Excerpted records >>
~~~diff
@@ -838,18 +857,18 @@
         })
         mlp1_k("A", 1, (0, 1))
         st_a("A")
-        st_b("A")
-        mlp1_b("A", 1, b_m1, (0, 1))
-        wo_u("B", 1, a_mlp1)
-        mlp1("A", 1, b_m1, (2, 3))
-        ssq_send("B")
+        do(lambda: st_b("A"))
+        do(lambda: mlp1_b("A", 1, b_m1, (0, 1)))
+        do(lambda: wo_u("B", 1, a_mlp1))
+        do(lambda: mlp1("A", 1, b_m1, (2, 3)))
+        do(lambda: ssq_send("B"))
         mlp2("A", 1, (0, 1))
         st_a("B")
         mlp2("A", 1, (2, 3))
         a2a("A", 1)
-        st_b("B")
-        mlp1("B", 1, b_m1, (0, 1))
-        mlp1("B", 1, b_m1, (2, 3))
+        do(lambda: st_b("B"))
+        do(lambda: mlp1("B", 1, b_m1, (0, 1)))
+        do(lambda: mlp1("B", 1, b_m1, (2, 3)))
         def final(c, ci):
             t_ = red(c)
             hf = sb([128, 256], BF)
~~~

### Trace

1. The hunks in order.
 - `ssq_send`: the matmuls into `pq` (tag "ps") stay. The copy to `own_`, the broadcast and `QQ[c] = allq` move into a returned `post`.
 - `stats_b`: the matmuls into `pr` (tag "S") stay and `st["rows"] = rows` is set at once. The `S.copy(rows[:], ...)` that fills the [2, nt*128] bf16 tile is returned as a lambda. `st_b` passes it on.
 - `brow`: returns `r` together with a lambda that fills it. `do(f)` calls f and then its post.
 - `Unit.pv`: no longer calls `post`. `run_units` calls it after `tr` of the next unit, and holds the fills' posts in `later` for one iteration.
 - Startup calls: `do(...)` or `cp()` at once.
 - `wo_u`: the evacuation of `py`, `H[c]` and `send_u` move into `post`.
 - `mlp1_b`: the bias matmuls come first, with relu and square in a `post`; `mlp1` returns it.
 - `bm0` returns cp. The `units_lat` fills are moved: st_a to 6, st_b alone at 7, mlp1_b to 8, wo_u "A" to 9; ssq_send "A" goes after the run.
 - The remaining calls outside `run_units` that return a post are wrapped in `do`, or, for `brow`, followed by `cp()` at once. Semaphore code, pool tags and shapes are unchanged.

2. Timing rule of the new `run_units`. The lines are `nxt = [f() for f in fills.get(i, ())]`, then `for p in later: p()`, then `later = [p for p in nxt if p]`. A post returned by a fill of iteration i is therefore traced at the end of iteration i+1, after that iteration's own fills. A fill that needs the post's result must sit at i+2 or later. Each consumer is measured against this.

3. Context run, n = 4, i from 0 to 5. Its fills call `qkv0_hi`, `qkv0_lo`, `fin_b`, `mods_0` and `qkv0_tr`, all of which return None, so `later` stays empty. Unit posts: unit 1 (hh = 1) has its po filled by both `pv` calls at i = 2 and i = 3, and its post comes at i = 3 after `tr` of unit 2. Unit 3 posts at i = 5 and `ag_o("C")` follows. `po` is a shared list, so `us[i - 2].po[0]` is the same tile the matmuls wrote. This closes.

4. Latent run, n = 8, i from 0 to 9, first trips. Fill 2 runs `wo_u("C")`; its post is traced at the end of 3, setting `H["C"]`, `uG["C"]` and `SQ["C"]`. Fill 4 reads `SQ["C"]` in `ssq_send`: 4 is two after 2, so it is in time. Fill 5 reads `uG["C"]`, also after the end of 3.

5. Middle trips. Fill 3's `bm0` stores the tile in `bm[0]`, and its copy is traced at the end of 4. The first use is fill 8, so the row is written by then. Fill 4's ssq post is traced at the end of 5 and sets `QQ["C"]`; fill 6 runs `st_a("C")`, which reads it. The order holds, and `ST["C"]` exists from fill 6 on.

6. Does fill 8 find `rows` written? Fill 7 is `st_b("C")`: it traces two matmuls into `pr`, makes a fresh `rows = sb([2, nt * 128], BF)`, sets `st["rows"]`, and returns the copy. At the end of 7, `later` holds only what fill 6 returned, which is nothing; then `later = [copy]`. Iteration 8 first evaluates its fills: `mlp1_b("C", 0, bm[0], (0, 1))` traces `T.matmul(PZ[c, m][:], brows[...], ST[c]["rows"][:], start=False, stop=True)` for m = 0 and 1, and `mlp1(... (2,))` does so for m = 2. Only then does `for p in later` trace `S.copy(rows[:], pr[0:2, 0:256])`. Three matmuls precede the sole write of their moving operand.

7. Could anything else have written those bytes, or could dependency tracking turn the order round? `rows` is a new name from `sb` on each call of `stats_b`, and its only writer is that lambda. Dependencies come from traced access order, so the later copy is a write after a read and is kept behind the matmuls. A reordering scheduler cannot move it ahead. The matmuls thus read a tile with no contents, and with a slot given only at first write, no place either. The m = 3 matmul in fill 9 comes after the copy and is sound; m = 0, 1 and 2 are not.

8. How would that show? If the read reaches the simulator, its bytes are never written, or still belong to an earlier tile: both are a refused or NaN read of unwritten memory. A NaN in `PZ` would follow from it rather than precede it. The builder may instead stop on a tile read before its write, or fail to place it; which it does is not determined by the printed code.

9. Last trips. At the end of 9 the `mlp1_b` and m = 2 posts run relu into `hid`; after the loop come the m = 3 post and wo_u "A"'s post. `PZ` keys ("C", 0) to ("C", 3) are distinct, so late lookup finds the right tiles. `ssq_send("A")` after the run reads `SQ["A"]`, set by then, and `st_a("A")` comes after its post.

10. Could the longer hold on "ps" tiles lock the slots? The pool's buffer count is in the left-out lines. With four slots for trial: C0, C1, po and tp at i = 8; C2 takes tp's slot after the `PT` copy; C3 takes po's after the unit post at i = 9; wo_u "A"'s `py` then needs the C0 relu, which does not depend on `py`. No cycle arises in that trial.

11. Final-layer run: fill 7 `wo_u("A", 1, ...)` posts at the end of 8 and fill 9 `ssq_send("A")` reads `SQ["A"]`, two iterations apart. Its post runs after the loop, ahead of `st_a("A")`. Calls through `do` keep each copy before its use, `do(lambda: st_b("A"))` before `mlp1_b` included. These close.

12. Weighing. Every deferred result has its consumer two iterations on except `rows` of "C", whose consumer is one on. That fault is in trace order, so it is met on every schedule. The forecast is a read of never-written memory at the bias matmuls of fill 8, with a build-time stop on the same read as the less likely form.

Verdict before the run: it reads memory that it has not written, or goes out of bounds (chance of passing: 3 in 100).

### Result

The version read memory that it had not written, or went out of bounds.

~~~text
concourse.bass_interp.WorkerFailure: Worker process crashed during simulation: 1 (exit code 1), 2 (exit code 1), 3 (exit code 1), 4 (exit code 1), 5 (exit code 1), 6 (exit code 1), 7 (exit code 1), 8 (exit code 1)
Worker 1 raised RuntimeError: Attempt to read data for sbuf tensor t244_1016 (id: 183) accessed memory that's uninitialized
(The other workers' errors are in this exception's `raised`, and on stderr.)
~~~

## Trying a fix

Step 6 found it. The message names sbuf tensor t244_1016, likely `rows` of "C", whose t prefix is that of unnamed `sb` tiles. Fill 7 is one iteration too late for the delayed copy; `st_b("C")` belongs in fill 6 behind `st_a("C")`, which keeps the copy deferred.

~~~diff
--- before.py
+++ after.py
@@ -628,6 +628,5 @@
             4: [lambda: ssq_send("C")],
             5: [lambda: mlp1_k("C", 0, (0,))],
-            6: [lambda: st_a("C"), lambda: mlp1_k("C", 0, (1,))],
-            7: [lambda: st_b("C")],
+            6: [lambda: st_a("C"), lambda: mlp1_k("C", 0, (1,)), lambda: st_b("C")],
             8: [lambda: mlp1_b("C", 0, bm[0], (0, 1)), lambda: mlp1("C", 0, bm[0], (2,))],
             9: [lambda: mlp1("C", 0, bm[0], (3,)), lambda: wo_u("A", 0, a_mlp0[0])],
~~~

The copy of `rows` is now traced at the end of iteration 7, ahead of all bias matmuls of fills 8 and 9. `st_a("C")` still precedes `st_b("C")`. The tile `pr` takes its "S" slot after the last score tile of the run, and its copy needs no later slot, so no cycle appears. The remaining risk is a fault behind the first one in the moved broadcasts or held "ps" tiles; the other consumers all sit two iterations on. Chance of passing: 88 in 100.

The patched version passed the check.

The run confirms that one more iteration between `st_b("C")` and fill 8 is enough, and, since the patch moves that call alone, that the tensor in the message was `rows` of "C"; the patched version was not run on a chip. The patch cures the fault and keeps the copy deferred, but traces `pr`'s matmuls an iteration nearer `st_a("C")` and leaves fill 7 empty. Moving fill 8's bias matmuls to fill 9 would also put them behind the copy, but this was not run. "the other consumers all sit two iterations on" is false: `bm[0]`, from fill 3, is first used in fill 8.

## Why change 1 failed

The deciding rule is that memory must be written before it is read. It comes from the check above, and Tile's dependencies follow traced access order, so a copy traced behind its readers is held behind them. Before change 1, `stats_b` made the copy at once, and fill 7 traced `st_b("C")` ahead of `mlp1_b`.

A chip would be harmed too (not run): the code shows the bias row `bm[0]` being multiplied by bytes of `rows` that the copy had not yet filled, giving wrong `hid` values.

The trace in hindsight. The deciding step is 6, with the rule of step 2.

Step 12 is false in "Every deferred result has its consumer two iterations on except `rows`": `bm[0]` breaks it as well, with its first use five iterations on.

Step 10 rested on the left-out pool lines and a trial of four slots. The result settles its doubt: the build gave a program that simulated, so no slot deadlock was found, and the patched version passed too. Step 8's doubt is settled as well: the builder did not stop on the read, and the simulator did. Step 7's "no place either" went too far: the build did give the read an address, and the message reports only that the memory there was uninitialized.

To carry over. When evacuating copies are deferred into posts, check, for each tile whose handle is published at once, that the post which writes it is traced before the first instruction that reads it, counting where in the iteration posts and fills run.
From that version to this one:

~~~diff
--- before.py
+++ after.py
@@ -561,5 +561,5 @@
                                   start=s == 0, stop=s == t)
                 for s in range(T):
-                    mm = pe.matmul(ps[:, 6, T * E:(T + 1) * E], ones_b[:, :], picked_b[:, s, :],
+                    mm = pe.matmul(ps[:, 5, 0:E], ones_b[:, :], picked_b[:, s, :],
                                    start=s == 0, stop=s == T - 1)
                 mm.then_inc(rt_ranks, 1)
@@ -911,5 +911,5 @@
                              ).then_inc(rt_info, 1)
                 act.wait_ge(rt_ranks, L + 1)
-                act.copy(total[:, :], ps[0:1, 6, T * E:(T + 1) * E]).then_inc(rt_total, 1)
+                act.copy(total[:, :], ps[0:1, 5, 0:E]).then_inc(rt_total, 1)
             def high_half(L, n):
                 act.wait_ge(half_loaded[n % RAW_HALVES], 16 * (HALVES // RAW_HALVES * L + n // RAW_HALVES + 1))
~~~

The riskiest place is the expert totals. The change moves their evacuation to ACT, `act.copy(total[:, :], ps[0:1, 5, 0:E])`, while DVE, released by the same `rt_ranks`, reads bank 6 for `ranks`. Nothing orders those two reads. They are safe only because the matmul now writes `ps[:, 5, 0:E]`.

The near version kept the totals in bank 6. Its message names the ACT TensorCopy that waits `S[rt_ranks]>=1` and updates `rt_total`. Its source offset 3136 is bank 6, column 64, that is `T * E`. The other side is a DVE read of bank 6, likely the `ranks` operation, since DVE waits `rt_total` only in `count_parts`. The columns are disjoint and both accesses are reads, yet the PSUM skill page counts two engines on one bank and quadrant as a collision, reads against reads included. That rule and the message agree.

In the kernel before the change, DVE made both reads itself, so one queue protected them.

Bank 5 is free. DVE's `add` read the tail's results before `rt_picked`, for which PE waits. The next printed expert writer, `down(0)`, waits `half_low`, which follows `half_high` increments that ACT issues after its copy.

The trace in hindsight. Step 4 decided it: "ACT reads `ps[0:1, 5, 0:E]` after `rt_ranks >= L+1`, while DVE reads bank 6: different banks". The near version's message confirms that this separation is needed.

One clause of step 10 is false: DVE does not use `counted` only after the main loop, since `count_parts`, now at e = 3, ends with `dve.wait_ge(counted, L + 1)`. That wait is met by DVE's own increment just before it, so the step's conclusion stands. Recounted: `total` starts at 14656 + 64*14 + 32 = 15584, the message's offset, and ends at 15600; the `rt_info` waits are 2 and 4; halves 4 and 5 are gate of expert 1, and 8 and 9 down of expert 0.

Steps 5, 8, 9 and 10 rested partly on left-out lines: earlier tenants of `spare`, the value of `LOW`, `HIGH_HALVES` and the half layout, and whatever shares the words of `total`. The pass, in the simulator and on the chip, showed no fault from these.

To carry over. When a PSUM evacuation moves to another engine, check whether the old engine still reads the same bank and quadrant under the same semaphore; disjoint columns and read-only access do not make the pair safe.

Required work >>
Count, in the data above, the lines that hold "goes". Return only that count.

Answer space >>
2